What this task involves: Within the entries below, find each line containing the word "data" and copy it.

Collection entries
※ ※ ※
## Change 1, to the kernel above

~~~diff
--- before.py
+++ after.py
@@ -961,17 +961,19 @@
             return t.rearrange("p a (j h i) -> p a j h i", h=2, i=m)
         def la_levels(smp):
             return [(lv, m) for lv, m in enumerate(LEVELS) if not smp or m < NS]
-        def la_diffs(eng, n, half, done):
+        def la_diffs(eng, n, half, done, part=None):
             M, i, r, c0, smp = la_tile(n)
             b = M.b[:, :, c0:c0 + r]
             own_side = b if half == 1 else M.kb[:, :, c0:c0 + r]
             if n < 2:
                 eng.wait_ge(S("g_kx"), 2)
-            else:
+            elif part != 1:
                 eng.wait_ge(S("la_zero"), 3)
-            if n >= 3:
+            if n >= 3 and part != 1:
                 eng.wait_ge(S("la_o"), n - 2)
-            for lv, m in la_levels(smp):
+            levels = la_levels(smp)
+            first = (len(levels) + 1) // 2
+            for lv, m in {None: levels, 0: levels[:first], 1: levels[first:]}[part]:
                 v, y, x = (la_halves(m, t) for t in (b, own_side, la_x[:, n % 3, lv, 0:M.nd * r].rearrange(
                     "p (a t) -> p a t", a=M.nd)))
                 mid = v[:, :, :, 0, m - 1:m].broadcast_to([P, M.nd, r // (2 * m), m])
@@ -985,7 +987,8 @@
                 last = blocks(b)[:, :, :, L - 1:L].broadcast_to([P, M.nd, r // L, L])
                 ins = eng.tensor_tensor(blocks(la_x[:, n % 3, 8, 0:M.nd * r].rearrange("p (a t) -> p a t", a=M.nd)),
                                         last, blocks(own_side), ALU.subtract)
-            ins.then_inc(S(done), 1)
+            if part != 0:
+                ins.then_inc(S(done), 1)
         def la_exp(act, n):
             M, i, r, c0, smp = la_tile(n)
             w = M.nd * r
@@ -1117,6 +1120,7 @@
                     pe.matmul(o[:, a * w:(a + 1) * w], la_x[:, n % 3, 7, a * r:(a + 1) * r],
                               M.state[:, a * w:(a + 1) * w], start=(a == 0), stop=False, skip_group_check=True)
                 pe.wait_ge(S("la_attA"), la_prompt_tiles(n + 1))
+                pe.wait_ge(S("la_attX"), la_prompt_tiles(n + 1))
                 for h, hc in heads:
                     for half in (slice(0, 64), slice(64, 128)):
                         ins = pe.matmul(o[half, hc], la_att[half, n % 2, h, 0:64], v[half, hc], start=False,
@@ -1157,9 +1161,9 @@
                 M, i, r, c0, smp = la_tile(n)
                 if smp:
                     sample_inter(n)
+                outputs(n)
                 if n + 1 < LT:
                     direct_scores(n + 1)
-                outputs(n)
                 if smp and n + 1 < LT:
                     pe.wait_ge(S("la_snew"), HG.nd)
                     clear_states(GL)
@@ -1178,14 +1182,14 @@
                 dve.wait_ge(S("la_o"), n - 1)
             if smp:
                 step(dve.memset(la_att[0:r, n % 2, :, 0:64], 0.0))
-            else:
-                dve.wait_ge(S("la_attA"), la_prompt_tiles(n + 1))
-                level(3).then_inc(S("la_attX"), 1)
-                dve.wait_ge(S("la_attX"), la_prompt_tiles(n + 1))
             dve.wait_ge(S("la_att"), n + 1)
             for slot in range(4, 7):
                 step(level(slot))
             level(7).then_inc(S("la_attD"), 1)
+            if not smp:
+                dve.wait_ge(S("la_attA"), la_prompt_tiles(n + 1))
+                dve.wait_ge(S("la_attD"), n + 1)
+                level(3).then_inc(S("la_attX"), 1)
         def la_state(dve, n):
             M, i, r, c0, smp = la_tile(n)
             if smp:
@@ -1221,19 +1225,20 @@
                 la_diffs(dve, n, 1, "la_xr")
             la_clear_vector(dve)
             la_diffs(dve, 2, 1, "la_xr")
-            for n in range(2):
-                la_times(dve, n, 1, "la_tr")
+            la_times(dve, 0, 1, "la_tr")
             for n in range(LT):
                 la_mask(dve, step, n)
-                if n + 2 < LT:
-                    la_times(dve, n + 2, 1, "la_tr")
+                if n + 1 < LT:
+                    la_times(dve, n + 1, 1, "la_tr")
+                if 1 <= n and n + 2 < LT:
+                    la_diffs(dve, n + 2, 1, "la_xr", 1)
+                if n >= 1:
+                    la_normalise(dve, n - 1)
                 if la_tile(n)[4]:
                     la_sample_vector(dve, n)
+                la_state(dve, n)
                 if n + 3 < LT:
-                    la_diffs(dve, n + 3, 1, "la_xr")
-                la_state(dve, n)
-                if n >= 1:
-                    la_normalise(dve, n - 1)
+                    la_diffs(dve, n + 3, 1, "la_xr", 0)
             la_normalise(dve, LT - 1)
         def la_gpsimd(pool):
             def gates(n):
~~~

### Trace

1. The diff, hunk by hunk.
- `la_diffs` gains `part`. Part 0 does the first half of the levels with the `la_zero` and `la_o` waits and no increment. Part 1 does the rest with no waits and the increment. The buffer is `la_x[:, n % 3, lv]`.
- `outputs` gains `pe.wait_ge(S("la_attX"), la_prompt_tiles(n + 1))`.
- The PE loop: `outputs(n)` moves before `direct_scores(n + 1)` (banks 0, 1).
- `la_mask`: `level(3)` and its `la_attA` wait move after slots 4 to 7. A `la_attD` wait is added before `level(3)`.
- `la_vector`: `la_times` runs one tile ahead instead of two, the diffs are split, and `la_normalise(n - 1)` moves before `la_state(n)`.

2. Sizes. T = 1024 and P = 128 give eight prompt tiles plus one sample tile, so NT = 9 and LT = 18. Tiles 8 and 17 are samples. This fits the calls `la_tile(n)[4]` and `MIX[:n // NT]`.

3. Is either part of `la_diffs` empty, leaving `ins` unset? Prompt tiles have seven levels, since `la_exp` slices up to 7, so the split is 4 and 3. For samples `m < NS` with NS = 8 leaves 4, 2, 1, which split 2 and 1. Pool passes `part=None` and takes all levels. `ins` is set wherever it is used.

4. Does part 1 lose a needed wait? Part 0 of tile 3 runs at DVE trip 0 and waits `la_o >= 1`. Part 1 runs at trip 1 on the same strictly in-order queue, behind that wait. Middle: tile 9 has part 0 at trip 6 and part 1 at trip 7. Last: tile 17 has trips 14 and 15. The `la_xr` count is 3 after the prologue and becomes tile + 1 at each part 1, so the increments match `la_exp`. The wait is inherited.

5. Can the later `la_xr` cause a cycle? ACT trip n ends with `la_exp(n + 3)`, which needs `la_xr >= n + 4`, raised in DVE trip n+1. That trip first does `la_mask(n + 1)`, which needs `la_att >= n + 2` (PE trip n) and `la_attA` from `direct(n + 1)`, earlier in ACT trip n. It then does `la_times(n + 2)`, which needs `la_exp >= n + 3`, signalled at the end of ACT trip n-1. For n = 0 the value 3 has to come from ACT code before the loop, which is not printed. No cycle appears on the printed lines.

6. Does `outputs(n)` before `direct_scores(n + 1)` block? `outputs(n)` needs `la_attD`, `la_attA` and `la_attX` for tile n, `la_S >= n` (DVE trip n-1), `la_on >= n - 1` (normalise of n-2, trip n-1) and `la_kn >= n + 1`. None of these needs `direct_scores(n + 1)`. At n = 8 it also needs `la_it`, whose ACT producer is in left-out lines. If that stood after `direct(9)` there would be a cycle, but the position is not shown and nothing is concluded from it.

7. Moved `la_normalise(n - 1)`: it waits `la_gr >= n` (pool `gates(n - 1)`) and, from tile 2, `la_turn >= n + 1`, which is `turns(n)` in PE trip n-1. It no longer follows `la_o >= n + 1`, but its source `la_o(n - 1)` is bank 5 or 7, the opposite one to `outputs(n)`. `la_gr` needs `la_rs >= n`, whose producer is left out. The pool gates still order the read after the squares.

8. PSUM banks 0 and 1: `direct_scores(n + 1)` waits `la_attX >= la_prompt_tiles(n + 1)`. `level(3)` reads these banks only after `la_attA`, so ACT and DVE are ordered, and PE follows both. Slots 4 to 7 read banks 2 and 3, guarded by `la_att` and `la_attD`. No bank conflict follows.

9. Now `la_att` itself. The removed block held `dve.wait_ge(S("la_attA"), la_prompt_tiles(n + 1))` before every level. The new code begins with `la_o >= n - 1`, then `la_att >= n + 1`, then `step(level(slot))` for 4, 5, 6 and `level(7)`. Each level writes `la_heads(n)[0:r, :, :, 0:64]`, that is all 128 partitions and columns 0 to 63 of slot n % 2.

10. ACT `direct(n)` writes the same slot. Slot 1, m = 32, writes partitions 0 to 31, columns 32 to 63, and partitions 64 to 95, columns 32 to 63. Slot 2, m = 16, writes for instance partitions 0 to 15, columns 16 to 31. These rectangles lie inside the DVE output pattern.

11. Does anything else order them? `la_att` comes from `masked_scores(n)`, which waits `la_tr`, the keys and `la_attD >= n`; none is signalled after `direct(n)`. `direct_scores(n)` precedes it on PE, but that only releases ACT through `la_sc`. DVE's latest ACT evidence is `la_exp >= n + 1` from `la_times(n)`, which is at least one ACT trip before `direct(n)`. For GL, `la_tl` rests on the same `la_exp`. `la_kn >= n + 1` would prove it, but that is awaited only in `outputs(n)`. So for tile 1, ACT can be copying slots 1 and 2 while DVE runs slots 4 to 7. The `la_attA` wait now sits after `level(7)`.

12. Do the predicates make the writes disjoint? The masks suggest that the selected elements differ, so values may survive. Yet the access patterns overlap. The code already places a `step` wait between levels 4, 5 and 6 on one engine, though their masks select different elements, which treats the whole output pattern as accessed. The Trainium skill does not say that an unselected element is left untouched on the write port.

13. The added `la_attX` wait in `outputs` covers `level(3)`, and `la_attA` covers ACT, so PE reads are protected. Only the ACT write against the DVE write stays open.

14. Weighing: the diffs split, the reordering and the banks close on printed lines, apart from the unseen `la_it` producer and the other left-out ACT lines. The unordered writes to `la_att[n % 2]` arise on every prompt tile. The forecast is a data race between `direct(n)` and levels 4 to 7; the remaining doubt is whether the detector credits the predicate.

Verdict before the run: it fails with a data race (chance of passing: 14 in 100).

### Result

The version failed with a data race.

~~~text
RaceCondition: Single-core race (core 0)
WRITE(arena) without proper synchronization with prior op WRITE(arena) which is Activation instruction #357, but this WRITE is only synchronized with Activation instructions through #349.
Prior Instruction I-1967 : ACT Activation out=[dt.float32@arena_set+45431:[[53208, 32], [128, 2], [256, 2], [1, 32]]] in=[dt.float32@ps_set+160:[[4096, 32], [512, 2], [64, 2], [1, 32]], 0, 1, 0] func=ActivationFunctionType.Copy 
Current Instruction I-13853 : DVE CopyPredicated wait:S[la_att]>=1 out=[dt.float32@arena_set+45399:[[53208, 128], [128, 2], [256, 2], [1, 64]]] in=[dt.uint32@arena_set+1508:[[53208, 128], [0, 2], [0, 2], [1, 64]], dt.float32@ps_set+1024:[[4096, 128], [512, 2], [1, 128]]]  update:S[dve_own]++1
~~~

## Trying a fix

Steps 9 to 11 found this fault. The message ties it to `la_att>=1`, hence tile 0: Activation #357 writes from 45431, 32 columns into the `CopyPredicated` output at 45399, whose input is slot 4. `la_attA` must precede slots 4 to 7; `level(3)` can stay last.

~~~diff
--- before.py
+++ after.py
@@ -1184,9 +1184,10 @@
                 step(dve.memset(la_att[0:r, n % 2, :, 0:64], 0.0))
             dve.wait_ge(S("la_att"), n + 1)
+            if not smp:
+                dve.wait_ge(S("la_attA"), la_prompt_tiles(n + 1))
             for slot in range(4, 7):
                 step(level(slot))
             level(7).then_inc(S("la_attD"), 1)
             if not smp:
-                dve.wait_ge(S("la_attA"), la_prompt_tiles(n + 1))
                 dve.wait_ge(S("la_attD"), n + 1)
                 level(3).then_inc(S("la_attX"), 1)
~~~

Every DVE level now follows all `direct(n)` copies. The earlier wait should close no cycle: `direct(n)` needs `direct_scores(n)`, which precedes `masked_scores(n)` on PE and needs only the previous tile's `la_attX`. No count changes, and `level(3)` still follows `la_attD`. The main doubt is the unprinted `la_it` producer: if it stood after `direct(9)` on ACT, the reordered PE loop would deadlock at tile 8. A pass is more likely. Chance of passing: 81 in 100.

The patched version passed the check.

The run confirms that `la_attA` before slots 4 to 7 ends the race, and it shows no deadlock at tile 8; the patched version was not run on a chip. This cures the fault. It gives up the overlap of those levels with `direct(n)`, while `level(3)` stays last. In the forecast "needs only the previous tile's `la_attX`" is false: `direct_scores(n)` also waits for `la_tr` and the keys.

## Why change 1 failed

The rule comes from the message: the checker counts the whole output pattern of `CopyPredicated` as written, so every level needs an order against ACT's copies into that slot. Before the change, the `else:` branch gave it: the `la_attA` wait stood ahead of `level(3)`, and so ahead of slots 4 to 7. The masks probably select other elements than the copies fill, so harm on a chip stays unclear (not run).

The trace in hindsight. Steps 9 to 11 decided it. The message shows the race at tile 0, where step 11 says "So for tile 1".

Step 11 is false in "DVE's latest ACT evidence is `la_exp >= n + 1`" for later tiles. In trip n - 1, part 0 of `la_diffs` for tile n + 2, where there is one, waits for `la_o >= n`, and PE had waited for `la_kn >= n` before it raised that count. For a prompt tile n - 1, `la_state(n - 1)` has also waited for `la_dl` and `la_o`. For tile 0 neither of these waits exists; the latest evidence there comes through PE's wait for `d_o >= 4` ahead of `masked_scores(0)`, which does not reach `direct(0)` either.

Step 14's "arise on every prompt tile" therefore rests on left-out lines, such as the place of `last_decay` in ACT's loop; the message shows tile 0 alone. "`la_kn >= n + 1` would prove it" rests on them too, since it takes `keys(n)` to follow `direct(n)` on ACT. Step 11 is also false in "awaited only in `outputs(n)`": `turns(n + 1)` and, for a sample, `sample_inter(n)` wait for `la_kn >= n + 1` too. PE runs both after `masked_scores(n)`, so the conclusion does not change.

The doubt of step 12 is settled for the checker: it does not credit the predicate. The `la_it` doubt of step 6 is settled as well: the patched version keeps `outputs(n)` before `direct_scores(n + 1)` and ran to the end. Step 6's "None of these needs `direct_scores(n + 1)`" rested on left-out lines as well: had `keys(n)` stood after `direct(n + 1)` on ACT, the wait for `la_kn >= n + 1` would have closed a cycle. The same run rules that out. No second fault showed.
※ ※ ※
Solution to the problem:
14. Weighing: the diffs split, the reordering and the banks close on printed lines, apart from the unseen `la_it` producer and the other left-out ACT lines. The unordered writes to `la_att[n % 2]` arise on every prompt tile. The forecast is a data race between `direct(n)` and levels 4 to 7; the remaining doubt is whether the detector credits the predicate.
Verdict before the run: it fails with a data race (chance of passing: 14 in 100).
The version failed with a data race.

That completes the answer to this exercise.